*** Opening of Records shown ***

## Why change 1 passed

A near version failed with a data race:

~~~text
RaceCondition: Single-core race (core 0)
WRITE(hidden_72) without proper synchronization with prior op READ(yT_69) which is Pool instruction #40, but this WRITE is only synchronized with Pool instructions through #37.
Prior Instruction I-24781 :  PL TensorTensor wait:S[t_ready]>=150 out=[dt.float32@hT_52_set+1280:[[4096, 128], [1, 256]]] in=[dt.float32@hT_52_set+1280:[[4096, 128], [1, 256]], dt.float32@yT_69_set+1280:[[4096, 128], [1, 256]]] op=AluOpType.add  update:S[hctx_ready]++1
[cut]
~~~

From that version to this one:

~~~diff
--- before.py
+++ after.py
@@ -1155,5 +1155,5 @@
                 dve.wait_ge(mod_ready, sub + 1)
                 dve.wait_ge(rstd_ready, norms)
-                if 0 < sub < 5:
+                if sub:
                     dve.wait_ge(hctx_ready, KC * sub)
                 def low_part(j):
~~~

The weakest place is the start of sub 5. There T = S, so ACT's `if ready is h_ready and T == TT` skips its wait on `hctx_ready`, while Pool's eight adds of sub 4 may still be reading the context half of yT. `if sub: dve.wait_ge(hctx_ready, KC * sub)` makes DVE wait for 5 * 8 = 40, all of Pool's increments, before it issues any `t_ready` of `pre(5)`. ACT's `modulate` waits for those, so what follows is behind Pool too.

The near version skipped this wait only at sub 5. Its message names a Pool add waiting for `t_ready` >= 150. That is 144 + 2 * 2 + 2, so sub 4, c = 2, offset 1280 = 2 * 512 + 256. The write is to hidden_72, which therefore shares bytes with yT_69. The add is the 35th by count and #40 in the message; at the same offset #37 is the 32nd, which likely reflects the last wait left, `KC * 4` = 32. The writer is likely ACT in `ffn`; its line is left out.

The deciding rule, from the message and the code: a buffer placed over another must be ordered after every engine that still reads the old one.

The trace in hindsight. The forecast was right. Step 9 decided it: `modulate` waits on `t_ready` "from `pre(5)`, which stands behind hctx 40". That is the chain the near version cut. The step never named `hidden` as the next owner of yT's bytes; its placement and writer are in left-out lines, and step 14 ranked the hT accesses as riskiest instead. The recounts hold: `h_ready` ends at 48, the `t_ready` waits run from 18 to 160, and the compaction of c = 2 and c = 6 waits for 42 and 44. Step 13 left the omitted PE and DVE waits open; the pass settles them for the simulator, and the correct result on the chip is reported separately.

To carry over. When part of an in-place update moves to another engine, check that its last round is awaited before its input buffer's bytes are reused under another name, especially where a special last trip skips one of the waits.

*** Close of Records shown ***

# Problem statement:
Transcribe all of the data, keeping every line identical.

# Answer:
## Why change 1 passed

A near version failed with a data race:

~~~text
RaceCondition: Single-core race (core 0)
WRITE(hidden_72) without proper synchronization with prior op READ(yT_69) which is Pool instruction #40, but this WRITE is only synchronized with Pool instructions through #37.
Prior Instruction I-24781 :  PL TensorTensor wait:S[t_ready]>=150 out=[dt.float32@hT_52_set+1280:[[4096, 128], [1, 256]]] in=[dt.float32@hT_52_set+1280:[[4096, 128], [1, 256]], dt.float32@yT_69_set+1280:[[4096, 128], [1, 256]]] op=AluOpType.add  update:S[hctx_ready]++1
[cut]
~~~

From that version to this one:

~~~diff
--- before.py
+++ after.py
@@ -1155,5 +1155,5 @@
                 dve.wait_ge(mod_ready, sub + 1)
                 dve.wait_ge(rstd_ready, norms)
-                if 0 < sub < 5:
+                if sub:
                     dve.wait_ge(hctx_ready, KC * sub)
                 def low_part(j):
~~~

The weakest place is the start of sub 5. There T = S, so ACT's `if ready is h_ready and T == TT` skips its wait on `hctx_ready`, while Pool's eight adds of sub 4 may still be reading the context half of yT. `if sub: dve.wait_ge(hctx_ready, KC * sub)` makes DVE wait for 5 * 8 = 40, all of Pool's increments, before it issues any `t_ready` of `pre(5)`. ACT's `modulate` waits for those, so what follows is behind Pool too.

The near version skipped this wait only at sub 5. Its message names a Pool add waiting for `t_ready` >= 150. That is 144 + 2 * 2 + 2, so sub 4, c = 2, offset 1280 = 2 * 512 + 256. The write is to hidden_72, which therefore shares bytes with yT_69. The add is the 35th by count and #40 in the message; at the same offset #37 is the 32nd, which likely reflects the last wait left, `KC * 4` = 32. The writer is likely ACT in `ffn`; its line is left out.

The deciding rule, from the message and the code: a buffer placed over another must be ordered after every engine that still reads the old one.

The trace in hindsight. The forecast was right. Step 9 decided it: `modulate` waits on `t_ready` "from `pre(5)`, which stands behind hctx 40". That is the chain the near version cut. The step never named `hidden` as the next owner of yT's bytes; its placement and writer are in left-out lines, and step 14 ranked the hT accesses as riskiest instead. The recounts hold: `h_ready` ends at 48, the `t_ready` waits run from 18 to 160, and the compaction of c = 2 and c = 6 waits for 42 and 44. Step 13 left the omitted PE and DVE waits open; the pass settles them for the simulator, and the correct result on the chip is reported separately.

To carry over. When part of an in-place update moves to another engine, check that its last round is awaited before its input buffer's bytes are reused under another name, especially where a special last trip skips one of the waits.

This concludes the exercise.